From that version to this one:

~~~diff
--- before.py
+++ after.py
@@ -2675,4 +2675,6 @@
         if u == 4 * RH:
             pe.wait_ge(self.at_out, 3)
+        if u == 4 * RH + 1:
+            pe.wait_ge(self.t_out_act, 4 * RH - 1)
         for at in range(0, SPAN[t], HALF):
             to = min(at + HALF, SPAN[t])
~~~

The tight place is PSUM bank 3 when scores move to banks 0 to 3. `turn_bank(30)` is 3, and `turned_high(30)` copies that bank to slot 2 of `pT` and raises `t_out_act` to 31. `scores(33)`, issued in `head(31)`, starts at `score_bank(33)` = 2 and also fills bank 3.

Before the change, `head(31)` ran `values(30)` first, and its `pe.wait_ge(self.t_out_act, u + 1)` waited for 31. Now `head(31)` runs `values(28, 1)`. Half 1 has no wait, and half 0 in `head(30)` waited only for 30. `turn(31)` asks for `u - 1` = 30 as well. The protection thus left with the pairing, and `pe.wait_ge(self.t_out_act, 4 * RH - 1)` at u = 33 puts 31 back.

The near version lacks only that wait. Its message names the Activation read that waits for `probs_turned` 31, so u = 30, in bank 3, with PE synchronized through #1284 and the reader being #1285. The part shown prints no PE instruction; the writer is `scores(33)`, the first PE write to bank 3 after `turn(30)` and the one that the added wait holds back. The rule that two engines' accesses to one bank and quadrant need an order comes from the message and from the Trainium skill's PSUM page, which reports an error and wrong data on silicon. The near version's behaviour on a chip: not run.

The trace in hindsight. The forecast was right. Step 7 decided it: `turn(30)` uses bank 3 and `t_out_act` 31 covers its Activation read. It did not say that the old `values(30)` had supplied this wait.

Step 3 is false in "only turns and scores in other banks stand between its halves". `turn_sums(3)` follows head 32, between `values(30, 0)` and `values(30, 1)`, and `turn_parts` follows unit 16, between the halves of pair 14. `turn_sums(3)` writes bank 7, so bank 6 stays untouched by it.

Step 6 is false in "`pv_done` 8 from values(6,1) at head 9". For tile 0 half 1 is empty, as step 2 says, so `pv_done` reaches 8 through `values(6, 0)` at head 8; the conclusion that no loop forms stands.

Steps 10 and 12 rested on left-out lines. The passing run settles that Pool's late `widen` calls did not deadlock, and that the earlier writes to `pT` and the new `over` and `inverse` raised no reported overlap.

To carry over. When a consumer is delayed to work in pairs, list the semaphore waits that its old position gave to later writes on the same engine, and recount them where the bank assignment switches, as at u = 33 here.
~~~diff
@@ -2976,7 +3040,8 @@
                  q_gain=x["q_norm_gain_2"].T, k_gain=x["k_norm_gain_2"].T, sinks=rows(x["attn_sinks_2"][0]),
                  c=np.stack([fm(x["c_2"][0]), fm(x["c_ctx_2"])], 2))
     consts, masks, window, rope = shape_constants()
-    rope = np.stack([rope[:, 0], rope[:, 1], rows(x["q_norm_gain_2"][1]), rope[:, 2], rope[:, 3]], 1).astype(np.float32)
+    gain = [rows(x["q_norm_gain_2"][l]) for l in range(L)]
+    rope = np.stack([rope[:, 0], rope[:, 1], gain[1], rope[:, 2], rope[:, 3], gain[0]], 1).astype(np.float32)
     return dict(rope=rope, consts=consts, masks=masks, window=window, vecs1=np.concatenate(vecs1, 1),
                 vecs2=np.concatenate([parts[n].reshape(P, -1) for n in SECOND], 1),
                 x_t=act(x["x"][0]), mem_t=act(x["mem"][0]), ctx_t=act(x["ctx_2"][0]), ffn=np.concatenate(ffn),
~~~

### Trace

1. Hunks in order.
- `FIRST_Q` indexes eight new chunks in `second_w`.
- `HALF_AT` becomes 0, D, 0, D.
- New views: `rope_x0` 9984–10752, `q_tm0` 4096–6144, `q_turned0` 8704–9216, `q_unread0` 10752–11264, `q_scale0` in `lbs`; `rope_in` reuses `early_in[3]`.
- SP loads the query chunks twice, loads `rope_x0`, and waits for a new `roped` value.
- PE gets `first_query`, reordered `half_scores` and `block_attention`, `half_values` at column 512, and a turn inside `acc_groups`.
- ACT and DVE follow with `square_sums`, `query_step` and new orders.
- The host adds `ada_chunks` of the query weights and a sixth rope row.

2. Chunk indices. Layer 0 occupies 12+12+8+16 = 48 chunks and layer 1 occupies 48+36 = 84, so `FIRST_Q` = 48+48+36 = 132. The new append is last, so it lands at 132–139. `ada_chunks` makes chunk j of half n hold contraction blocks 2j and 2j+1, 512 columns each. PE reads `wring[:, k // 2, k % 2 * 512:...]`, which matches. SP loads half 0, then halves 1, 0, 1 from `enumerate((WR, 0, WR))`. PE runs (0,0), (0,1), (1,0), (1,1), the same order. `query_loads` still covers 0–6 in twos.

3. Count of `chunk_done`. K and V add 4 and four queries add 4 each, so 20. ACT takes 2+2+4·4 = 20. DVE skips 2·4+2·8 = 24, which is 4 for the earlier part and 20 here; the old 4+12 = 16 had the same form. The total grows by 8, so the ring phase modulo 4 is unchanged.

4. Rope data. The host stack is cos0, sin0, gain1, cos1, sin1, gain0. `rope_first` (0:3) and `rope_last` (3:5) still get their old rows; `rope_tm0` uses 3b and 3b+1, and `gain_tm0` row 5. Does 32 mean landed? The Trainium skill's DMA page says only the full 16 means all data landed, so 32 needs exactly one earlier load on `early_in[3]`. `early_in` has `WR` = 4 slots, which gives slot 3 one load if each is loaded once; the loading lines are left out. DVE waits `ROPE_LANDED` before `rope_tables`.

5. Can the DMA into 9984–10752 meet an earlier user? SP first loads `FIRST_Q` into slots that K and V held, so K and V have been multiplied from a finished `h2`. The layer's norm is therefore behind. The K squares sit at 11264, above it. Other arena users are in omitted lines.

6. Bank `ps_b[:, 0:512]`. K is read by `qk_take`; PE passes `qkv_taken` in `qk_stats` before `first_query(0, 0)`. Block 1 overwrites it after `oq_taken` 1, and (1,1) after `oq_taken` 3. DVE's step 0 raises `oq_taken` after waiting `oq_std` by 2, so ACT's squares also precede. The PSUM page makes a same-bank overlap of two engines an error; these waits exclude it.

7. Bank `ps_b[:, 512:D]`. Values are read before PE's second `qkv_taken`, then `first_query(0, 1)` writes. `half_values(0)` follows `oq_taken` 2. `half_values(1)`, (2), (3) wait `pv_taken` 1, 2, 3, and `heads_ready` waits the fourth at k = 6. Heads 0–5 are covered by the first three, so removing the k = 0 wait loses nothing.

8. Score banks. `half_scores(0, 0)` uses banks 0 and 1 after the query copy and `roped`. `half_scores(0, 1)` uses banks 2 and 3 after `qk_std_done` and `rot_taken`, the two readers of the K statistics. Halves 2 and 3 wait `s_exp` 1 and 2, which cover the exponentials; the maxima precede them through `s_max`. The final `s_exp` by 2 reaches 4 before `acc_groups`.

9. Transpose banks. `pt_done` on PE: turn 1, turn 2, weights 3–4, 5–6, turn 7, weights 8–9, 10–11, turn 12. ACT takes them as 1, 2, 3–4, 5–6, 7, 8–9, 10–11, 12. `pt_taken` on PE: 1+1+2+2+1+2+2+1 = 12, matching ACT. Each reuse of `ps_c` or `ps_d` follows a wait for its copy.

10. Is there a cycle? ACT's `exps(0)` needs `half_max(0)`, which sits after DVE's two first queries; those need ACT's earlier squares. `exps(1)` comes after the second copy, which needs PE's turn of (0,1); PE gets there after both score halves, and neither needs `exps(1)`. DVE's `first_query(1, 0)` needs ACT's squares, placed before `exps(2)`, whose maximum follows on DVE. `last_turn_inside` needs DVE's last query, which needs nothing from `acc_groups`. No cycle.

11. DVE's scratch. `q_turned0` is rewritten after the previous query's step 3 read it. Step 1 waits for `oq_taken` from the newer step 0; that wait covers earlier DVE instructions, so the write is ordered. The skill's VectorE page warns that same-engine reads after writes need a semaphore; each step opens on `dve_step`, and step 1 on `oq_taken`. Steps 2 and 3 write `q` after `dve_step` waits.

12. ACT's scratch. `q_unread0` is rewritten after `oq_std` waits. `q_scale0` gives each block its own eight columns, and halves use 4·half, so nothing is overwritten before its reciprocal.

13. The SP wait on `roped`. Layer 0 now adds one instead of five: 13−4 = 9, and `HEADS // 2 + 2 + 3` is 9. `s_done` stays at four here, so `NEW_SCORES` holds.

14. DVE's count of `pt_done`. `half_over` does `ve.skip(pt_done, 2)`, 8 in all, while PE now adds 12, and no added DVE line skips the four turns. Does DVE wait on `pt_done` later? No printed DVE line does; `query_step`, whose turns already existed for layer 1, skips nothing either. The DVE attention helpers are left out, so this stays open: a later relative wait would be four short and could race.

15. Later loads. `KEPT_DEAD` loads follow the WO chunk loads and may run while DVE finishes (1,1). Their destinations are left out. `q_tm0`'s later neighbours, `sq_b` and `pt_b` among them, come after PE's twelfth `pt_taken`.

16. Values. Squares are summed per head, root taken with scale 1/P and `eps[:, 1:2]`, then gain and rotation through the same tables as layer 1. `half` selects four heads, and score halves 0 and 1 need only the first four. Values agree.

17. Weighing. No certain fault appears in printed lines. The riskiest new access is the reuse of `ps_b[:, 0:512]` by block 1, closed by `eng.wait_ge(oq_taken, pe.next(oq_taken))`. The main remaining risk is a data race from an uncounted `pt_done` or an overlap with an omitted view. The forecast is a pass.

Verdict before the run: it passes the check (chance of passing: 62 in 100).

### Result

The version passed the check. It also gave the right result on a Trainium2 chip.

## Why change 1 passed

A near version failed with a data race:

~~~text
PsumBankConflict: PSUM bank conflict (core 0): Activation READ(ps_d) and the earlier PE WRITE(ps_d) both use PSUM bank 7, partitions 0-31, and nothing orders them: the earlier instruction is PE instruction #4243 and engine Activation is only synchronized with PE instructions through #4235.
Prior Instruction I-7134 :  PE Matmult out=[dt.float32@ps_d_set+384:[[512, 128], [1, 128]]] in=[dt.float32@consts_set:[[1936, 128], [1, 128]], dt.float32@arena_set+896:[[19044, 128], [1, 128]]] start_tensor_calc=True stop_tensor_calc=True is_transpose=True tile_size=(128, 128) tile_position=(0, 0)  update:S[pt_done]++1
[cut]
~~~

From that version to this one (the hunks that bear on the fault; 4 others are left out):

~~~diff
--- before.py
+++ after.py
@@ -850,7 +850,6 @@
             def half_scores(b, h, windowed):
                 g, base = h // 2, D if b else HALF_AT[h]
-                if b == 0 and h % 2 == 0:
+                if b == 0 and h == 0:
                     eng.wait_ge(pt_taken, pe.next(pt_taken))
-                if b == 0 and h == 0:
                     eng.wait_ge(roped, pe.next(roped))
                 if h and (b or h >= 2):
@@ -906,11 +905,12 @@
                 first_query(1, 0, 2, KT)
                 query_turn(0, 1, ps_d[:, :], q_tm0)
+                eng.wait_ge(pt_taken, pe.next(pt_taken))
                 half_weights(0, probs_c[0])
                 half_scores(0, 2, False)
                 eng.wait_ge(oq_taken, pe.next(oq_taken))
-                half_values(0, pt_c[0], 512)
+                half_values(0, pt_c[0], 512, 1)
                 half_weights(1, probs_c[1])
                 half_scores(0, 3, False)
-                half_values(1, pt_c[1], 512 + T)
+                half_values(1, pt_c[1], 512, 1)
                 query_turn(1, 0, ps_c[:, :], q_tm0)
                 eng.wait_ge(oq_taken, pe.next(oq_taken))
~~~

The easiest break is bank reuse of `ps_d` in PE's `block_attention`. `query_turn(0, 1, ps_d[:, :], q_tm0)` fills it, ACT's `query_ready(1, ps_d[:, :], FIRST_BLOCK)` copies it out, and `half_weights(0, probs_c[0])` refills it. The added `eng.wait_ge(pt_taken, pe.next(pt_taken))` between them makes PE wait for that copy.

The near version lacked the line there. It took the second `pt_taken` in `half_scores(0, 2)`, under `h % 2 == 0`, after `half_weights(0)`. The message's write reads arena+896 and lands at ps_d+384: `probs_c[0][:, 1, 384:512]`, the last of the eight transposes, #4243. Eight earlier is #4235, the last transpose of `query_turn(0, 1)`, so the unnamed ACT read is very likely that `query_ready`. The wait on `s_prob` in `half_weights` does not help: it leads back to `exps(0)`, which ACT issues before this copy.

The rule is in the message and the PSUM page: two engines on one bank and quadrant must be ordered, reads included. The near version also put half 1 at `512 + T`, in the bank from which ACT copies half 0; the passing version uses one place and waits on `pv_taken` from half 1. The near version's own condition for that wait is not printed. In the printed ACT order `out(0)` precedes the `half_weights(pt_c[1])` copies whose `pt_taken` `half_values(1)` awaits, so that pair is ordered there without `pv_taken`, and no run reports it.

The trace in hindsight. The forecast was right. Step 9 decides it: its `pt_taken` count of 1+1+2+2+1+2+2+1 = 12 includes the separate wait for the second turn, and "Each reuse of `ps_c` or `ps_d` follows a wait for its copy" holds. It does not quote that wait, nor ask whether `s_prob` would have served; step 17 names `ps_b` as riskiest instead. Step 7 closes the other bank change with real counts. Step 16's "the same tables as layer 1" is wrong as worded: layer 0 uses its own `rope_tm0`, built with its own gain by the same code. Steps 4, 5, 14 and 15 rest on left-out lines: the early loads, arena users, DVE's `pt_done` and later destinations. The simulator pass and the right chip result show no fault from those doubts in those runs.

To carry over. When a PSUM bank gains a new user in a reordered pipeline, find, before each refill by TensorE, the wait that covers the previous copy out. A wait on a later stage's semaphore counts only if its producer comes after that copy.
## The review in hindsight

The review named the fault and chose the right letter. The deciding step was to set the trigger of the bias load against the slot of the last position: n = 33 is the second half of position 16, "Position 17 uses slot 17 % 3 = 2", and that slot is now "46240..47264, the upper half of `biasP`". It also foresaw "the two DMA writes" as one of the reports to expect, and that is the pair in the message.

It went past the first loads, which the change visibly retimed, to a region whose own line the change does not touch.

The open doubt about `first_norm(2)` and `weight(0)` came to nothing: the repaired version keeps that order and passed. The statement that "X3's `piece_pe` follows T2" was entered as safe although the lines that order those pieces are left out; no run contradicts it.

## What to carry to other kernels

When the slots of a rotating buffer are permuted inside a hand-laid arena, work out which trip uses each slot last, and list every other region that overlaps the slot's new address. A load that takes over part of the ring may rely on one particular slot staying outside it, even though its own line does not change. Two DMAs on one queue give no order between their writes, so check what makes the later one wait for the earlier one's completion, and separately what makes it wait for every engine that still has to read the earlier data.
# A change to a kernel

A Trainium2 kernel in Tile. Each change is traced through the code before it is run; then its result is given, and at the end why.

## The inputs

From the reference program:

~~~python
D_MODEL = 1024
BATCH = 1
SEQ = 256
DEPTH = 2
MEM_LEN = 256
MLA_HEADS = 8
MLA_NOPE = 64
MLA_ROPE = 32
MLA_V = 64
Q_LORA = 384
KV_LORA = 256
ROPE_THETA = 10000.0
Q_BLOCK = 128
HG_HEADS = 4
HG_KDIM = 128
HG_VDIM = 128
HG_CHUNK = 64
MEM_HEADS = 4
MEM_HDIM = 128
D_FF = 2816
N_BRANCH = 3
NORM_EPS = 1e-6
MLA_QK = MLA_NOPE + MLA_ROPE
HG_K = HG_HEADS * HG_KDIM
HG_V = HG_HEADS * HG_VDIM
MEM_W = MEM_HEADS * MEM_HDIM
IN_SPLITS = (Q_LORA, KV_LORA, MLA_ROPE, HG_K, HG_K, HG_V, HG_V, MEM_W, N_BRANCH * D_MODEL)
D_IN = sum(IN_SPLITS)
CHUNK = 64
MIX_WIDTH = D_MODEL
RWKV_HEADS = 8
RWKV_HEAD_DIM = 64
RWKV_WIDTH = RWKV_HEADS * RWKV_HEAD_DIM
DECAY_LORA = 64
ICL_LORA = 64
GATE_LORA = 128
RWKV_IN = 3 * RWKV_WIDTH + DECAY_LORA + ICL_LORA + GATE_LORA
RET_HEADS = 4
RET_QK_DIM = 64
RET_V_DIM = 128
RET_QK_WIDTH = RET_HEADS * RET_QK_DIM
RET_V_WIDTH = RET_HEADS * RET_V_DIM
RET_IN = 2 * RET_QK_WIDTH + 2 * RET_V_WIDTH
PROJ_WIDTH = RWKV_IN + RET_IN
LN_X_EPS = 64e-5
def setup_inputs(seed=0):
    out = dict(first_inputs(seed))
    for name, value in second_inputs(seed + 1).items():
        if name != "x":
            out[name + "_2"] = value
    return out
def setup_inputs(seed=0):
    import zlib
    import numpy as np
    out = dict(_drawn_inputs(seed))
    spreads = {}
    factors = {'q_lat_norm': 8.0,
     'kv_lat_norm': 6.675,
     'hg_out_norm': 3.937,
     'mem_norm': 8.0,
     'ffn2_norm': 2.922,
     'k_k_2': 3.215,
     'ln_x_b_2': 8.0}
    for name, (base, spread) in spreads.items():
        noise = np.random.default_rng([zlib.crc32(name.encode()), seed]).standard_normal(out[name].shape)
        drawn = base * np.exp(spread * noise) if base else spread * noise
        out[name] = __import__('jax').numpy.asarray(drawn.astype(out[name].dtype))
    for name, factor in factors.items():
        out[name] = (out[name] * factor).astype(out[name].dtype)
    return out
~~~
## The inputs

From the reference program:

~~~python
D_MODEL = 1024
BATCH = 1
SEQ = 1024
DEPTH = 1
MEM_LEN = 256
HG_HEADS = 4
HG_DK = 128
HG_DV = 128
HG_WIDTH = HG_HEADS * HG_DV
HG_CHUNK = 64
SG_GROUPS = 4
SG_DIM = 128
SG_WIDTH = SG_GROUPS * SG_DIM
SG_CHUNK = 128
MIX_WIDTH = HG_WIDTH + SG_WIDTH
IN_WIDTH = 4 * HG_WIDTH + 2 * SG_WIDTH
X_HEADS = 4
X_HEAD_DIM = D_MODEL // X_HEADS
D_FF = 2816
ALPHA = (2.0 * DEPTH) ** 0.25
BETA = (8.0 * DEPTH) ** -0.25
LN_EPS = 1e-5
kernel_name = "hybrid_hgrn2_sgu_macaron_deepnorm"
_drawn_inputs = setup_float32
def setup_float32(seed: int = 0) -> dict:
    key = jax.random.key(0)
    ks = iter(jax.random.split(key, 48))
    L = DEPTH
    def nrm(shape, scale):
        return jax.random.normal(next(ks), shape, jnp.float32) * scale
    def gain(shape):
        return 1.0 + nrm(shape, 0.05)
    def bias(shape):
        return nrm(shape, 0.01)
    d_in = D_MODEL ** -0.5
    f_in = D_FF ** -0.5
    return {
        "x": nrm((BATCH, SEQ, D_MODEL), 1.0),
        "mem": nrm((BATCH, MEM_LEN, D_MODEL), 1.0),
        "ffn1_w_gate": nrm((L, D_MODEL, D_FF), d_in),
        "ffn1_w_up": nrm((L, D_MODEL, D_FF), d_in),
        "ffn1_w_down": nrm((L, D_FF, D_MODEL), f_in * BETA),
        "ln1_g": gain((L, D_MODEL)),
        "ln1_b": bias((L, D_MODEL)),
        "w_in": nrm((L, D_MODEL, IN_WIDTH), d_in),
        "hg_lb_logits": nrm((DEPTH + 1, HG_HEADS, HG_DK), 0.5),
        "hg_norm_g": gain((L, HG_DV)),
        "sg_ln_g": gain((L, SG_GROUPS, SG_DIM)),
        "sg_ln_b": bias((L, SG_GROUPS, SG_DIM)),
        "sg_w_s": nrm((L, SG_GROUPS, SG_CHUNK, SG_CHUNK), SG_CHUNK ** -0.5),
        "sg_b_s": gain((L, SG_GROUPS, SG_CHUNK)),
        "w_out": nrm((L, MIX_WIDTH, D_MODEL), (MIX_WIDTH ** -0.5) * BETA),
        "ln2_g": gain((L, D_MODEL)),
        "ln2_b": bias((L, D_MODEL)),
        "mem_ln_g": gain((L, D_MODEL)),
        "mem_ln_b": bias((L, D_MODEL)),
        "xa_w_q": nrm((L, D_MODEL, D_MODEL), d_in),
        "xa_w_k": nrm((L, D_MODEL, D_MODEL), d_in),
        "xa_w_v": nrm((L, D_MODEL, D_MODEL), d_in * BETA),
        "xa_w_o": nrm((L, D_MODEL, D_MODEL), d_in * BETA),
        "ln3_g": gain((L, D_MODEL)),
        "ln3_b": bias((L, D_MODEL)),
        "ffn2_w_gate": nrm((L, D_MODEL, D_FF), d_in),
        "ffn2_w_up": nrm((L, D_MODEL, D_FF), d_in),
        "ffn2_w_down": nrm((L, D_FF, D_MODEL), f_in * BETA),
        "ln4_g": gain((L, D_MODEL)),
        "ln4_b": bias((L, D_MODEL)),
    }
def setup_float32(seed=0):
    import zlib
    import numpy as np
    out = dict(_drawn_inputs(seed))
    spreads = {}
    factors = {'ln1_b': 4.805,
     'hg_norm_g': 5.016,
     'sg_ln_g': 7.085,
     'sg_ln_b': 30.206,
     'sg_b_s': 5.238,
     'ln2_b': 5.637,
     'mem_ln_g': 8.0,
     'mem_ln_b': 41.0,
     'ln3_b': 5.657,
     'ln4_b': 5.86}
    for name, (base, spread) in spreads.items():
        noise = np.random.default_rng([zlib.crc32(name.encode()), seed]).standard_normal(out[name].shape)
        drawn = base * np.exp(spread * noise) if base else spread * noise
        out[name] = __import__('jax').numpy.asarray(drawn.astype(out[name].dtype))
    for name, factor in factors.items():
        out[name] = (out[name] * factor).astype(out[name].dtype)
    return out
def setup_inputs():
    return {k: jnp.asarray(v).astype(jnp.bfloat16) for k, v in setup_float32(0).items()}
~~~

□ □ □ □ □ □ □

* **What the task asks**
Your reply should be only the count of lines in the entries above that contain the word "scratch".

* **Solution**
2